- _EXERCISE AIM_
In the records below, find each line containing the word "loses" and copy it.

*** Opening of AVAILABLE DATA ***

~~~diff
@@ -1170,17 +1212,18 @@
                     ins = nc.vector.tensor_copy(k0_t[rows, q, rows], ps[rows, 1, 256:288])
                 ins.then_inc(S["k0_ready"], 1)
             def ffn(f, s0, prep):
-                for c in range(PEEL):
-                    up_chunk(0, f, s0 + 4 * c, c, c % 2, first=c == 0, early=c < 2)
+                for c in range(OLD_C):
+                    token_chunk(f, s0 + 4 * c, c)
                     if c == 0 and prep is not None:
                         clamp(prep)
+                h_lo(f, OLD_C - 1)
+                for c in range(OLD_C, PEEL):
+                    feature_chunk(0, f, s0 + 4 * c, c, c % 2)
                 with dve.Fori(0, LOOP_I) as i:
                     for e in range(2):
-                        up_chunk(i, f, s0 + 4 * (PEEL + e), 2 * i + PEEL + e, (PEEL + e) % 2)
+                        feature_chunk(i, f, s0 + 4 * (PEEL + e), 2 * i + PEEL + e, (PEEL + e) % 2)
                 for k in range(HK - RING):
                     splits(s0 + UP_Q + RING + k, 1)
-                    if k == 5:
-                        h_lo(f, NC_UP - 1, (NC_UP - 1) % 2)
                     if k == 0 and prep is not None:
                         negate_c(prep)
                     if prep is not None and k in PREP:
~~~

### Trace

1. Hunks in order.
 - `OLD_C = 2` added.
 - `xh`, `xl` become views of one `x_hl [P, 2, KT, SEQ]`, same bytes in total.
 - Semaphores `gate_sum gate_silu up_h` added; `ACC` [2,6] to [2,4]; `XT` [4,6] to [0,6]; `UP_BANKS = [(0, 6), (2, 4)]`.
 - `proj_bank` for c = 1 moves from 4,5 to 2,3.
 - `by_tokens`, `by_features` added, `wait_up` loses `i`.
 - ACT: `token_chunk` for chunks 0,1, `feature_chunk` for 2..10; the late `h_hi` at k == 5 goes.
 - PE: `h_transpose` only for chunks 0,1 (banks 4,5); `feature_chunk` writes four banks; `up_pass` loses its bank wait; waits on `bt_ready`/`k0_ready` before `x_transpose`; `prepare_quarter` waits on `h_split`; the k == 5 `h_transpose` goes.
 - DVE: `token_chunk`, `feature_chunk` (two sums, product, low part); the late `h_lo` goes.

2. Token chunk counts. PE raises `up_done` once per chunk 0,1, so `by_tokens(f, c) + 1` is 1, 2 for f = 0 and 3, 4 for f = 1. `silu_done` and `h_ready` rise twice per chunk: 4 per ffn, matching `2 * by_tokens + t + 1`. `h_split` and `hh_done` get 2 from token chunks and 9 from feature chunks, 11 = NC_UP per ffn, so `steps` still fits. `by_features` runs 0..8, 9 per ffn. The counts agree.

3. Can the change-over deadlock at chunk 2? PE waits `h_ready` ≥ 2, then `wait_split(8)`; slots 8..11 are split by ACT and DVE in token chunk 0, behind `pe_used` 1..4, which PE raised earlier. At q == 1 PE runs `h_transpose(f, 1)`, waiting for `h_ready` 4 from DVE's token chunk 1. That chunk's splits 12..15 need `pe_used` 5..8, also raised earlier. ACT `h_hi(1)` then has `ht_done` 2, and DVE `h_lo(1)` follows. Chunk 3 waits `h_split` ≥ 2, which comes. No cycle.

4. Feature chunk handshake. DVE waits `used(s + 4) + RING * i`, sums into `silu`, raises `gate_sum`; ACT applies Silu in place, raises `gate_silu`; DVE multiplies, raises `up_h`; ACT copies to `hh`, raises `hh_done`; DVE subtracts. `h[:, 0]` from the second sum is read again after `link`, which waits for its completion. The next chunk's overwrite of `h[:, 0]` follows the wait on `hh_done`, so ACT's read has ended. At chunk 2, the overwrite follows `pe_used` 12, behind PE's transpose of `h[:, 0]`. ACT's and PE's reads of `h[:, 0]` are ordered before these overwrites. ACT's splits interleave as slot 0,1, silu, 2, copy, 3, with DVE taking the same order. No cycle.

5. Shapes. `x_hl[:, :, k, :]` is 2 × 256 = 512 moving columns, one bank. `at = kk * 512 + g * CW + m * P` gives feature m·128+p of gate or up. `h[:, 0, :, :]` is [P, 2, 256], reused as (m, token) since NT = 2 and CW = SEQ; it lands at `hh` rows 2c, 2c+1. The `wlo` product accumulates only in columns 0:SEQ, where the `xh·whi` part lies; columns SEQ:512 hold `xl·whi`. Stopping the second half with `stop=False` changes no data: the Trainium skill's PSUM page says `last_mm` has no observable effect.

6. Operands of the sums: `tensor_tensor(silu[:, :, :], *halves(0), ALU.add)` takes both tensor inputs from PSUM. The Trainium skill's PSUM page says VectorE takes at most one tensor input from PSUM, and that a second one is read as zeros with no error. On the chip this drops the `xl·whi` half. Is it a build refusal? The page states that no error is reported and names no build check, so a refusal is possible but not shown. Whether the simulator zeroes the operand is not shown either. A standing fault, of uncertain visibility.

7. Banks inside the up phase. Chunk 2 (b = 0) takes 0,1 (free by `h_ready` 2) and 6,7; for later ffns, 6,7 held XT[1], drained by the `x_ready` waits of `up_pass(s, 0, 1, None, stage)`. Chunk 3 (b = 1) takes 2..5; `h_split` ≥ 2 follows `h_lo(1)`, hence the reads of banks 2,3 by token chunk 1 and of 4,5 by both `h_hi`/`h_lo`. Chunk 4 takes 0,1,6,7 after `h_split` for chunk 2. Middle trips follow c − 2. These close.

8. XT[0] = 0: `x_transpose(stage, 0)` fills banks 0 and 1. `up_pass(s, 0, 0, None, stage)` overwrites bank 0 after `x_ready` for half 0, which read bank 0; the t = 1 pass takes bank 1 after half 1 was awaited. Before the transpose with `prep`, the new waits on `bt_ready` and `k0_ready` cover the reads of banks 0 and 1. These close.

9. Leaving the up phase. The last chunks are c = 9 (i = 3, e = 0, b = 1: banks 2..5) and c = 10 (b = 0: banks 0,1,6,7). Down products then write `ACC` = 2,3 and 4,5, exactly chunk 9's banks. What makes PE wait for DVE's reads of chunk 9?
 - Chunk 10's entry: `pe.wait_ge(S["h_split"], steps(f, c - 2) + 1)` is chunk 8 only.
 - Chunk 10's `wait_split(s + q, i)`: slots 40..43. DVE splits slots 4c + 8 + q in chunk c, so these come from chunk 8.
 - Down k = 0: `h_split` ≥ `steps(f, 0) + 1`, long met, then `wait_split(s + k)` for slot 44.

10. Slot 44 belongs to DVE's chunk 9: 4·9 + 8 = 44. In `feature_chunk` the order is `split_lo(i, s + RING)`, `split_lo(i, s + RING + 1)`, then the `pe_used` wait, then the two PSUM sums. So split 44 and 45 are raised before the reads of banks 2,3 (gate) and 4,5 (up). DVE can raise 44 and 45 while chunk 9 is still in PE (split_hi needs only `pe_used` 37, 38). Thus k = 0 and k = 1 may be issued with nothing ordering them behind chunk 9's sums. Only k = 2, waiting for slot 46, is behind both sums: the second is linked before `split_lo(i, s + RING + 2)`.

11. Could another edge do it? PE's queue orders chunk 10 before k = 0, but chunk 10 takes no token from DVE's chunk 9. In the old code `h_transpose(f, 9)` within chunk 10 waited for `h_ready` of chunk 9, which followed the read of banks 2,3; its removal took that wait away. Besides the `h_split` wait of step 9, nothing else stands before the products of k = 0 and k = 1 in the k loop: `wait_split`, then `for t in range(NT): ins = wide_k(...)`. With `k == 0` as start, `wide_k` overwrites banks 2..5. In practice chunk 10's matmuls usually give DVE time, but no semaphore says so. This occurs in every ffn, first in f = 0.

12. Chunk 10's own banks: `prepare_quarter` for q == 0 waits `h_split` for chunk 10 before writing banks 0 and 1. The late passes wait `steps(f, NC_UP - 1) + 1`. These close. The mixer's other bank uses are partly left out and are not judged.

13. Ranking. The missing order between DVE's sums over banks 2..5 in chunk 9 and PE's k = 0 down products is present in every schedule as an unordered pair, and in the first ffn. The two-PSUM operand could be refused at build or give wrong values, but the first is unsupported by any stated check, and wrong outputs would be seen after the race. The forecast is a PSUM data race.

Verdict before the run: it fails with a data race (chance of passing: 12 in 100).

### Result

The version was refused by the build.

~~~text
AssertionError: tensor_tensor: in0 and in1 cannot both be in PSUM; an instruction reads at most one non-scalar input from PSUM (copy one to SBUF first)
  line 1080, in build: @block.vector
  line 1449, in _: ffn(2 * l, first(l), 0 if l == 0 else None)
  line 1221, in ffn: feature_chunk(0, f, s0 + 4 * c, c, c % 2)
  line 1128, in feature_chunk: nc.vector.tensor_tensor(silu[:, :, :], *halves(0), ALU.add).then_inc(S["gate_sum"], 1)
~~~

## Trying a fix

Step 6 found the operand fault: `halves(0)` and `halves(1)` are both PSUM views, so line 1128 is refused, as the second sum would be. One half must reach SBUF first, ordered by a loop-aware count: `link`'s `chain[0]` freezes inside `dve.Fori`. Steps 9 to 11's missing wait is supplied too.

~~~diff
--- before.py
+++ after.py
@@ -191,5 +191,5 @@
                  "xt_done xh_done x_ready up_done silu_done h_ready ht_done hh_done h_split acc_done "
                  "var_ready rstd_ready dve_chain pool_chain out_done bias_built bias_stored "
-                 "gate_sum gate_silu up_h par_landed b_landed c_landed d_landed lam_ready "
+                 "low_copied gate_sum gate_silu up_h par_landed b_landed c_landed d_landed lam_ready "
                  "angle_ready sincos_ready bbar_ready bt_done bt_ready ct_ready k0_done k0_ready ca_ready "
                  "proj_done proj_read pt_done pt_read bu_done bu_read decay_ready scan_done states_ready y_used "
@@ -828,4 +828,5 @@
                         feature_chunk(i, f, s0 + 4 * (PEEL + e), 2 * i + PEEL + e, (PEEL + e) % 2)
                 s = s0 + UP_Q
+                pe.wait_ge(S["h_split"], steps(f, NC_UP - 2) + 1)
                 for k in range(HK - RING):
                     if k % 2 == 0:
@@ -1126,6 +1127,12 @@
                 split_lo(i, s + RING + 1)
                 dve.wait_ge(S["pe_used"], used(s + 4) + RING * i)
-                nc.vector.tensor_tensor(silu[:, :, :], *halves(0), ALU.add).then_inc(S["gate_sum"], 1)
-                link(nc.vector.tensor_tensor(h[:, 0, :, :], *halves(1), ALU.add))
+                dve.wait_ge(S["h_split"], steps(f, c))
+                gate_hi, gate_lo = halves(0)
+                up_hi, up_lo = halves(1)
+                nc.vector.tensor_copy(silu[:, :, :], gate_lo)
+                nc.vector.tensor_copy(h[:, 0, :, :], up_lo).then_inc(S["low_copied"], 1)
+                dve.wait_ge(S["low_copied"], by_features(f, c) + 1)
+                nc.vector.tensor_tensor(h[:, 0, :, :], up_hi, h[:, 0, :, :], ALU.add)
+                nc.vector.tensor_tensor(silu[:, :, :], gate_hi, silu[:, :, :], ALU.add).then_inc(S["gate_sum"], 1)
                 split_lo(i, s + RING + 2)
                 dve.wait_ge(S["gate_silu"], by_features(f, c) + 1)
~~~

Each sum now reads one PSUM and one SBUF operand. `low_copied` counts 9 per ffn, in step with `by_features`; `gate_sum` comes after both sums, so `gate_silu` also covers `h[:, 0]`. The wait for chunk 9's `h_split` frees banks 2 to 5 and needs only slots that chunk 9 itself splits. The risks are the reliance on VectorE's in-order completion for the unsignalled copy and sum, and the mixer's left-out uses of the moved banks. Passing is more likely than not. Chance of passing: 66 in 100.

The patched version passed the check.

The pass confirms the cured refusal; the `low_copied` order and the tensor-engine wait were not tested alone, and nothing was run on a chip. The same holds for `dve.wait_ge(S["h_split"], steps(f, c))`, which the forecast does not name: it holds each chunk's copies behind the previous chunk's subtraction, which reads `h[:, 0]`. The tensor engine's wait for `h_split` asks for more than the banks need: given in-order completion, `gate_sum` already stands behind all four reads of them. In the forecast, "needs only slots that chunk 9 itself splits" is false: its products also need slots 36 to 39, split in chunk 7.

*** Close of AVAILABLE DATA ***

- _WORKED SOLUTION_
 - `by_tokens`, `by_features` added, `wait_up` loses `i`.
 - PE: `h_transpose` only for chunks 0,1 (banks 4,5); `feature_chunk` writes four banks; `up_pass` loses its bank wait; waits on `bt_ready`/`k0_ready` before `x_transpose`; `prepare_quarter` waits on `h_split`; the k == 5 `h_transpose` goes.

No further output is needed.